[Stored items from a collection]
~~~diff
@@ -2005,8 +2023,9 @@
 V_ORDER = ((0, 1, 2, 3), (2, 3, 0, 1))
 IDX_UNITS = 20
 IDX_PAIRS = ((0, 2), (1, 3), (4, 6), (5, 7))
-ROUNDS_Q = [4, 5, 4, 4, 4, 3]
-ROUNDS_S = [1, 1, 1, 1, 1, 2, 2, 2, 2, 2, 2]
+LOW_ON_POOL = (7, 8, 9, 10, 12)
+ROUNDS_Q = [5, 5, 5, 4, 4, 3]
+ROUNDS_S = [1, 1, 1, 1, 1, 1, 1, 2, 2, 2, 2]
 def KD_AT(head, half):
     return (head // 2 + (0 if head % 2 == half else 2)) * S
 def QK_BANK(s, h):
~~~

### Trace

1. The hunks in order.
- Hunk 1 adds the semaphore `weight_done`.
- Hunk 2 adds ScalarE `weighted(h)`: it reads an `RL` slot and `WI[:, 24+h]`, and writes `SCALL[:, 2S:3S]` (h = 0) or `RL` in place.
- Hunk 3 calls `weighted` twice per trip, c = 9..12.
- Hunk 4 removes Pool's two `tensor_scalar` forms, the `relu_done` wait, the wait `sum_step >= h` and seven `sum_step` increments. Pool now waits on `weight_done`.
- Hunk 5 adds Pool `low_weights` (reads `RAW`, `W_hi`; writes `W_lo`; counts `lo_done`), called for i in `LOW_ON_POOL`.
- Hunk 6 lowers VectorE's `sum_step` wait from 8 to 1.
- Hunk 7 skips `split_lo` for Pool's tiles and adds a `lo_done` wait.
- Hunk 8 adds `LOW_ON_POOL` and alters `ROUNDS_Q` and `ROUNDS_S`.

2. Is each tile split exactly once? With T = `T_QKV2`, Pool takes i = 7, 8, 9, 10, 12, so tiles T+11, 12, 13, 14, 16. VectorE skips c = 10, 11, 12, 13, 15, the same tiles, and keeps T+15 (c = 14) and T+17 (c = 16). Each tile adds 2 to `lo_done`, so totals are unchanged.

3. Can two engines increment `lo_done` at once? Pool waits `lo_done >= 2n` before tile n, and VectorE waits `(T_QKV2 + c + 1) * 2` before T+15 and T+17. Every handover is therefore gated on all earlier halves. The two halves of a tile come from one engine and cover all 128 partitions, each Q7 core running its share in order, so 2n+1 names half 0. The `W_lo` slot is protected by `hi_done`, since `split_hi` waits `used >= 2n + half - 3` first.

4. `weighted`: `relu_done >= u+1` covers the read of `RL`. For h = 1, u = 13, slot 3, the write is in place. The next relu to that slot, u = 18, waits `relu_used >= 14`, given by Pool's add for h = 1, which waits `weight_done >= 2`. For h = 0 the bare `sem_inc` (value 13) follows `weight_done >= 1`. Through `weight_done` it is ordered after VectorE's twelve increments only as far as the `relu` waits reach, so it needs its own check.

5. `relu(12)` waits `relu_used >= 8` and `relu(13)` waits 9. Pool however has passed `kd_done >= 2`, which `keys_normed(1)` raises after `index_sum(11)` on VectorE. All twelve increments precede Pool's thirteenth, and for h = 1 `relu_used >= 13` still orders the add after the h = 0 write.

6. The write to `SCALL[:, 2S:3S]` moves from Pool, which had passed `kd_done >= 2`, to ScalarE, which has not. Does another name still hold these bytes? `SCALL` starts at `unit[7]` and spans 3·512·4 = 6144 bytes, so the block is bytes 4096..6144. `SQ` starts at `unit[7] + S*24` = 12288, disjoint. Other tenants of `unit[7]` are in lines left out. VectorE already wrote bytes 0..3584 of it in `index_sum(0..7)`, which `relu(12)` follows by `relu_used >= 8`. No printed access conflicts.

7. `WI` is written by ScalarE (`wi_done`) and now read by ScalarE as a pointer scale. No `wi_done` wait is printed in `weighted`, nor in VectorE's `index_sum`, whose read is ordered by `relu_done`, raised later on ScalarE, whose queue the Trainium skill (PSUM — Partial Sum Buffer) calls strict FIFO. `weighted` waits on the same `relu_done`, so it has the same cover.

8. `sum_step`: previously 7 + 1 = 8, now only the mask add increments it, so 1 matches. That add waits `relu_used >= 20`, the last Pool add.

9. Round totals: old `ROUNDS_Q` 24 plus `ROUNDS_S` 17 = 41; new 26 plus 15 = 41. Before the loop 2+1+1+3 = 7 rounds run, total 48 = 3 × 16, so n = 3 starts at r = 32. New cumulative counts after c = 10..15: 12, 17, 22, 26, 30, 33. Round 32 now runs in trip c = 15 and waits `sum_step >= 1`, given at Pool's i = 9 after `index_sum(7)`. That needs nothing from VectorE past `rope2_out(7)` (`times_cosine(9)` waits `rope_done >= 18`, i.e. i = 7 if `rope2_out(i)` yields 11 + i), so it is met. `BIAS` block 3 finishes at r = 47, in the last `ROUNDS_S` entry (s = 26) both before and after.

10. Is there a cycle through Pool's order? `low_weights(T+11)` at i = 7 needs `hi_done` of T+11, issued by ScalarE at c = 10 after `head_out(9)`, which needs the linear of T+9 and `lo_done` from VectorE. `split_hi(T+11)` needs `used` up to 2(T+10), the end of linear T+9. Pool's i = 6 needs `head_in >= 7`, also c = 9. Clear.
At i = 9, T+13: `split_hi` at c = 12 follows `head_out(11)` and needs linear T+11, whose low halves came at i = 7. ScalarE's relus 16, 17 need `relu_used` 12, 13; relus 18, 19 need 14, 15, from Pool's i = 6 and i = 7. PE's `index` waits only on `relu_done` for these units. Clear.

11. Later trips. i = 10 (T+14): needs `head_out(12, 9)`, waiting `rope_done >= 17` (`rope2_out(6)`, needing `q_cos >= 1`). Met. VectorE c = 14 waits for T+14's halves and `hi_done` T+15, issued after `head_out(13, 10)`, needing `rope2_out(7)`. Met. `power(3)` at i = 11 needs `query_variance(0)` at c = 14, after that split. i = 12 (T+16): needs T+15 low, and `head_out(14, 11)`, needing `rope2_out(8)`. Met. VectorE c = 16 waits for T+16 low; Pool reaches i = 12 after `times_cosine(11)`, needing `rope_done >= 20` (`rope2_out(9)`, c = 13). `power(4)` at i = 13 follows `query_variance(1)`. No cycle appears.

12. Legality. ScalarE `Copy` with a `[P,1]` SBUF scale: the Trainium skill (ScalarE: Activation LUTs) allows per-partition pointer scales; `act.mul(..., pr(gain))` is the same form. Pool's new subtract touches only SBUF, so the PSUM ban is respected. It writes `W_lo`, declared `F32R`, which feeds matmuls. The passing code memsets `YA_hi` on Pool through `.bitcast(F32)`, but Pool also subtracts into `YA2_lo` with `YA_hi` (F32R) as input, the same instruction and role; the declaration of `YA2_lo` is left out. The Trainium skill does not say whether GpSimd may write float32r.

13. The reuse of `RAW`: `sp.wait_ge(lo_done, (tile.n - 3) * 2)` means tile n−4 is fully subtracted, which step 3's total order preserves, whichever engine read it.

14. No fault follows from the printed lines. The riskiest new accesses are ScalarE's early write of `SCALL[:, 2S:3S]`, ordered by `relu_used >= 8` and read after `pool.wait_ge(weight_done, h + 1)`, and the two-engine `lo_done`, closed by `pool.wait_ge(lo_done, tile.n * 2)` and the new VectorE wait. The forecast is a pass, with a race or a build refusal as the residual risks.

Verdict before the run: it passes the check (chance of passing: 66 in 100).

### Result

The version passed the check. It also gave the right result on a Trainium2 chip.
==
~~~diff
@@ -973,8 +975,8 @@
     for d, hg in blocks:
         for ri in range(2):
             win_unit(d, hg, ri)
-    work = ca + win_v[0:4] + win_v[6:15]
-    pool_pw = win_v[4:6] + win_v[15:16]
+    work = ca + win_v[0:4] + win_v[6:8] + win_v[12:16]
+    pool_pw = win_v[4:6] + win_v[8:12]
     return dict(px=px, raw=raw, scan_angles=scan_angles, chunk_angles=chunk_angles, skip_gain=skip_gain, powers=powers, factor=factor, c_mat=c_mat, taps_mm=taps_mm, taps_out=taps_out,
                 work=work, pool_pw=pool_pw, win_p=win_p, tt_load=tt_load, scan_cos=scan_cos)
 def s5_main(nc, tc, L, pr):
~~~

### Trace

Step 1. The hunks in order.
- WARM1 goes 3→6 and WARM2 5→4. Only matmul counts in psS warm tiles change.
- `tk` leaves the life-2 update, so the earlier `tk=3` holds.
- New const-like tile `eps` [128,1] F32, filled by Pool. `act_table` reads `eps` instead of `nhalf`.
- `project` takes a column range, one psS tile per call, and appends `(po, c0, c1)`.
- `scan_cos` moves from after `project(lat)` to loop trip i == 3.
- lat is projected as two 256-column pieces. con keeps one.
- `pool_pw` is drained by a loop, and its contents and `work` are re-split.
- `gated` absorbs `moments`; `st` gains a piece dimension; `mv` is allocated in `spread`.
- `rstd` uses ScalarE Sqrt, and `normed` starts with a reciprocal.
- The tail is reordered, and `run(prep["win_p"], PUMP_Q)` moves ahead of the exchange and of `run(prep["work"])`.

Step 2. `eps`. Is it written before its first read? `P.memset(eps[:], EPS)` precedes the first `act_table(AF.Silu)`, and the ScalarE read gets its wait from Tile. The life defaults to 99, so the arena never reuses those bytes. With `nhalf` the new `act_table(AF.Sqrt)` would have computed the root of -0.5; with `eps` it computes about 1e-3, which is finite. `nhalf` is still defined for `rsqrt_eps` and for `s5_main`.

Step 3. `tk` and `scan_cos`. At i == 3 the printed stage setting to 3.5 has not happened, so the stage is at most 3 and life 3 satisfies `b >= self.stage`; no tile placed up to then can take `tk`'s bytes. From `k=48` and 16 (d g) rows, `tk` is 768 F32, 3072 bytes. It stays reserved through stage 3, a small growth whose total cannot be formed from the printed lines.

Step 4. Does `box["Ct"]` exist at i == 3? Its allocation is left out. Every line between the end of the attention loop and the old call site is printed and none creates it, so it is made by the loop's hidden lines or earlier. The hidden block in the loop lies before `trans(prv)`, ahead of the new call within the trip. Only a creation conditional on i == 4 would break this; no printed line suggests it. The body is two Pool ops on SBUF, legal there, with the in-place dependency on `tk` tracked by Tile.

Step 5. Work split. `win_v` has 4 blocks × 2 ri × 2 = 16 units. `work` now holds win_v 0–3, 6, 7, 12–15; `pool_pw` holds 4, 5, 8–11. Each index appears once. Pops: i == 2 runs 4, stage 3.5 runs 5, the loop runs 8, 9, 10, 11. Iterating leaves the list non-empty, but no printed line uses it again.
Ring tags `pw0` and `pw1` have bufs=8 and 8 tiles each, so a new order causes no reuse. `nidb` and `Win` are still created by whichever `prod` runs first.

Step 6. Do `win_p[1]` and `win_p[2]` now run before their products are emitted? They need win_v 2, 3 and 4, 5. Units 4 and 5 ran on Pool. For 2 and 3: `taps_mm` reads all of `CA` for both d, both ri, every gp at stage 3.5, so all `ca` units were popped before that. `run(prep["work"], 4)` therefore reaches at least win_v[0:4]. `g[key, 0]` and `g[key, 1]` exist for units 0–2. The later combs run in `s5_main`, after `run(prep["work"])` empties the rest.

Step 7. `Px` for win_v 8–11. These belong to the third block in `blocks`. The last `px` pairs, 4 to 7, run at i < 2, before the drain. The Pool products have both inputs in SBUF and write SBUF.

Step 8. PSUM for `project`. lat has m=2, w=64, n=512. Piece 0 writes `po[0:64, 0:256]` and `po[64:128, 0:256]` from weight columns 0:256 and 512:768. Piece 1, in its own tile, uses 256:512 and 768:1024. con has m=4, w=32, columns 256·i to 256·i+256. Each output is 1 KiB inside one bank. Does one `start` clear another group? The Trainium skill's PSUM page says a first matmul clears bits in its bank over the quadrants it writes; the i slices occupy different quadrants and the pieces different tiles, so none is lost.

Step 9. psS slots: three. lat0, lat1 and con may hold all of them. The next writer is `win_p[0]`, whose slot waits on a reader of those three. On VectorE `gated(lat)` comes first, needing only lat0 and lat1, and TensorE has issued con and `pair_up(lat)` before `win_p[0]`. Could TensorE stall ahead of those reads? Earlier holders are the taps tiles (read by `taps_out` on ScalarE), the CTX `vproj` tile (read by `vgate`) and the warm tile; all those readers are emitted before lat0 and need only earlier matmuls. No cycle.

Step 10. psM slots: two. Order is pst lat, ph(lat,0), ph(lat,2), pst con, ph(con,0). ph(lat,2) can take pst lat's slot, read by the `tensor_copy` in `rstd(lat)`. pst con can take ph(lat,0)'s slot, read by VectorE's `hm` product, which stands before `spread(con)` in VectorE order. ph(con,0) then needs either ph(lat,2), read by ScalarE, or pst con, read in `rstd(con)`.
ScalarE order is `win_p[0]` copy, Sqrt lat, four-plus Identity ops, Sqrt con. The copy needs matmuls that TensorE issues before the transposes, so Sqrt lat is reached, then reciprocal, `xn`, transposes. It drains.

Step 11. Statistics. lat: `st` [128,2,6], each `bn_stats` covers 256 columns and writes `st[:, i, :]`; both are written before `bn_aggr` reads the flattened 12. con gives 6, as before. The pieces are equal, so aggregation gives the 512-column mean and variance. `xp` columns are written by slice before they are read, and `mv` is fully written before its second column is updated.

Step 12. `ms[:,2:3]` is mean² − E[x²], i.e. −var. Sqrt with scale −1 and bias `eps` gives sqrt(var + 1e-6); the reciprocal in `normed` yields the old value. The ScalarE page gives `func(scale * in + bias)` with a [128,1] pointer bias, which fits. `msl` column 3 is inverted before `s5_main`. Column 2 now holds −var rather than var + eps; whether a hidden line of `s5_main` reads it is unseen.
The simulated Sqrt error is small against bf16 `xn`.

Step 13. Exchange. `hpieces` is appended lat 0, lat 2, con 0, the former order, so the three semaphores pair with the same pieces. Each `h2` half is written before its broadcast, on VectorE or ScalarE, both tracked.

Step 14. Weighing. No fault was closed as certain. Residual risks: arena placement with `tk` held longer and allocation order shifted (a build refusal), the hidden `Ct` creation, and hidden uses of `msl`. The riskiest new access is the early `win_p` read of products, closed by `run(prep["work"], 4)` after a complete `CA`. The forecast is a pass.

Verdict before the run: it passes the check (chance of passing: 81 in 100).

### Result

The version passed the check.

* What to work on
In the entries above, find each line that has the word "plus". Copy it.

* Solution
9. Round totals: old `ROUNDS_Q` 24 plus `ROUNDS_S` 17 = 41; new 26 plus 15 = 41. Before the loop 2+1+1+3 = 7 rounds run, total 48 = 3 × 16, so n = 3 starts at r = 32. New cumulative counts after c = 10..15: 12, 17, 22, 26, 30, 33. Round 32 now runs in trip c = 15 and waits `sum_step >= 1`, given at Pool's i = 9 after `index_sum(7)`. That needs nothing from VectorE past `rope2_out(7)` (`times_cosine(9)` waits `rope_done >= 18`, i.e. i = 7 if `rope2_out(i)` yields 11 + i), so it is met. `BIAS` block 3 finishes at r = 47, in the last `ROUNDS_S` entry (s = 26) both before and after.
ScalarE order is `win_p[0]` copy, Sqrt lat, four-plus Identity ops, Sqrt con. The copy needs matmuls that TensorE issues before the transposes, so Sqrt lat is reached, then reciprocal, `xn`, transposes. It drains.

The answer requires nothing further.